[Stored records]
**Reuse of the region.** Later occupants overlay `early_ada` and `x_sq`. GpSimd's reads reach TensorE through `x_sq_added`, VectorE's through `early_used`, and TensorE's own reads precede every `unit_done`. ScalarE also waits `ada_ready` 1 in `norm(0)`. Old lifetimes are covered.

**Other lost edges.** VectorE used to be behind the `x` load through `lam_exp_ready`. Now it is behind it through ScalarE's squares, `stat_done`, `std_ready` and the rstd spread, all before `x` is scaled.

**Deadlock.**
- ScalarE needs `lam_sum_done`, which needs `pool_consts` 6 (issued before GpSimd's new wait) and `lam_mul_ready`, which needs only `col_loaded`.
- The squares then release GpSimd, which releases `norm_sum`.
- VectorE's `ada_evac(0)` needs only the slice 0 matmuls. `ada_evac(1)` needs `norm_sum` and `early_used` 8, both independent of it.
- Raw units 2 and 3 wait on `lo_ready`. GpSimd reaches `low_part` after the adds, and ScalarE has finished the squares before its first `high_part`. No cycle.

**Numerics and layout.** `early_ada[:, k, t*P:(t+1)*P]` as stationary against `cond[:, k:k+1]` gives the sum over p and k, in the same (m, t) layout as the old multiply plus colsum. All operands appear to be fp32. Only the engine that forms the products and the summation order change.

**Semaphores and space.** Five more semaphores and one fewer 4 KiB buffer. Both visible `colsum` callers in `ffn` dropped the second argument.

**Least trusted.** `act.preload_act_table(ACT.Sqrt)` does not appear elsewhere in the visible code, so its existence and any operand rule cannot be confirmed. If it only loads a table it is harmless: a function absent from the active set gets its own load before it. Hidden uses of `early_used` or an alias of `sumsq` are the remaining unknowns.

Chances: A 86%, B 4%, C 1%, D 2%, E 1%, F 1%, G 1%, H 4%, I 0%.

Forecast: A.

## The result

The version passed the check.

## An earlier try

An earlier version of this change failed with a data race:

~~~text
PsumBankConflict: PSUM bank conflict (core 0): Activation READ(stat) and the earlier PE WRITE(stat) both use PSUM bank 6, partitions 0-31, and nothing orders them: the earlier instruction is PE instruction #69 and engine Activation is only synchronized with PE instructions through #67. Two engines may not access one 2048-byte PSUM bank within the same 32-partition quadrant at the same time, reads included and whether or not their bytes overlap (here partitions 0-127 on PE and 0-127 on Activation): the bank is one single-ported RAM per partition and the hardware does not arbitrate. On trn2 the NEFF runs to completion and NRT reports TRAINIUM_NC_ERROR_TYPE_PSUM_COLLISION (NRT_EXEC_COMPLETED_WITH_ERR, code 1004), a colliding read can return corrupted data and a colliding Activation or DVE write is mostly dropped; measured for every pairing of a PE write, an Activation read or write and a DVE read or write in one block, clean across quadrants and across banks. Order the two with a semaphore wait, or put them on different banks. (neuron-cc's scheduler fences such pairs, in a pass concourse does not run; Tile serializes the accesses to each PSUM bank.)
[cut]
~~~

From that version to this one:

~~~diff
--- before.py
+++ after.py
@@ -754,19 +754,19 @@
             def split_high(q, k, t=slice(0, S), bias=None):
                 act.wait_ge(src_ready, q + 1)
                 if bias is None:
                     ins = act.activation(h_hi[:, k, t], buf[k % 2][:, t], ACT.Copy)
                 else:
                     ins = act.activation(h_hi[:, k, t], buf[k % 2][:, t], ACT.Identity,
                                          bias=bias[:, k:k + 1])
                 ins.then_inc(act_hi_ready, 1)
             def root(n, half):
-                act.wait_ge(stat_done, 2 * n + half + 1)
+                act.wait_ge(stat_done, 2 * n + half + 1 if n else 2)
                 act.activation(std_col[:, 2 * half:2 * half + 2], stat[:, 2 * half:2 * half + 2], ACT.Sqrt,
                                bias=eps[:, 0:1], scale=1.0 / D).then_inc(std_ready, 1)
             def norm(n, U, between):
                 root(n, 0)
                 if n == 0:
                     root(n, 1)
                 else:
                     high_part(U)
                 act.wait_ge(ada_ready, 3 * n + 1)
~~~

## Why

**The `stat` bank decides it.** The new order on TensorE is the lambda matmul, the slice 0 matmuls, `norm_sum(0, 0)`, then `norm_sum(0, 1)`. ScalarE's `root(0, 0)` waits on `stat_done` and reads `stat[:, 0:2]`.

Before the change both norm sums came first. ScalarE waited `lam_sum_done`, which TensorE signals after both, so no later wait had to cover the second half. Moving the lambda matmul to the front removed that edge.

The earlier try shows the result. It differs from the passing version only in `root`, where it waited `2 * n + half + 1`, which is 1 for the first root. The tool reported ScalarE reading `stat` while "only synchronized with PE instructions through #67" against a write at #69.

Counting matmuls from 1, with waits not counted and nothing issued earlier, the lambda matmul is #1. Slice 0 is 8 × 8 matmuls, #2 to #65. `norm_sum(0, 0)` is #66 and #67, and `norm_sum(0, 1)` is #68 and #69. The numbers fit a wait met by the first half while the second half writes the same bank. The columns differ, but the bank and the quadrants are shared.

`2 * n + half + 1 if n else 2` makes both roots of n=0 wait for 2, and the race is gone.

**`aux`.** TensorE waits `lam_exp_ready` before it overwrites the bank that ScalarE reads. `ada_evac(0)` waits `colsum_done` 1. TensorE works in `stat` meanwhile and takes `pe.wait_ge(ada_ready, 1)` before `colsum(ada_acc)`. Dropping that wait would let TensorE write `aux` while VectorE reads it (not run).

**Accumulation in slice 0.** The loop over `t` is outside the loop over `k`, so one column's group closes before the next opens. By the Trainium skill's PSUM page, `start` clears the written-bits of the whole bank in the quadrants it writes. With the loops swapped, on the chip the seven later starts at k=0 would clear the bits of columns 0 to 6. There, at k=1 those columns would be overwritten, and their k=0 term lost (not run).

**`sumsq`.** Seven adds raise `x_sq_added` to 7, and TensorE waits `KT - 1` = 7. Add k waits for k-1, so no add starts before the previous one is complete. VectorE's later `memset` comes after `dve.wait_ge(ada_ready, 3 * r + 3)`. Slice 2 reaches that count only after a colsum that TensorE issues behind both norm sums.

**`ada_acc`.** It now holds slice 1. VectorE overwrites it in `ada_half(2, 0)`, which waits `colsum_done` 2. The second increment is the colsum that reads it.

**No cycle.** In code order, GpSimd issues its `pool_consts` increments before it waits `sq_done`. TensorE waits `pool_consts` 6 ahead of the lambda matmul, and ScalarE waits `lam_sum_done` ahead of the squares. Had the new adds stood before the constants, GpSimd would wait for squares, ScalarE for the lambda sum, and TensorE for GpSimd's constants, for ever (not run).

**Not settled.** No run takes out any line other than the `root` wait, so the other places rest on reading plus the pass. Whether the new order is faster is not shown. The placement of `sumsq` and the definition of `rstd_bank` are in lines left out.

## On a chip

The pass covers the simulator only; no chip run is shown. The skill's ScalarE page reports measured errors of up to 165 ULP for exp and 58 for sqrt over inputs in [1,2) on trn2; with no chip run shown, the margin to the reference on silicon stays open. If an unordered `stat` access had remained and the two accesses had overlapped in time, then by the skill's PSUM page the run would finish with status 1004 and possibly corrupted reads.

[What needs to be done] Begin at the line above that has "- The squares" and stop after the line that has "- Raw units", copying each line exactly and adding nothing else.

[Answer below]
- The squares then release GpSimd, which releases `norm_sum`.
- VectorE's `ada_evac(0)` needs only the slice 0 matmuls. `ada_evac(1)` needs `norm_sum` and `early_used` 8, both independent of it.
- Raw units 2 and 3 wait on `lo_ready`. GpSimd reaches `low_part` after the adds, and ScalarE has finished the squares before its first `high_part`. No cycle.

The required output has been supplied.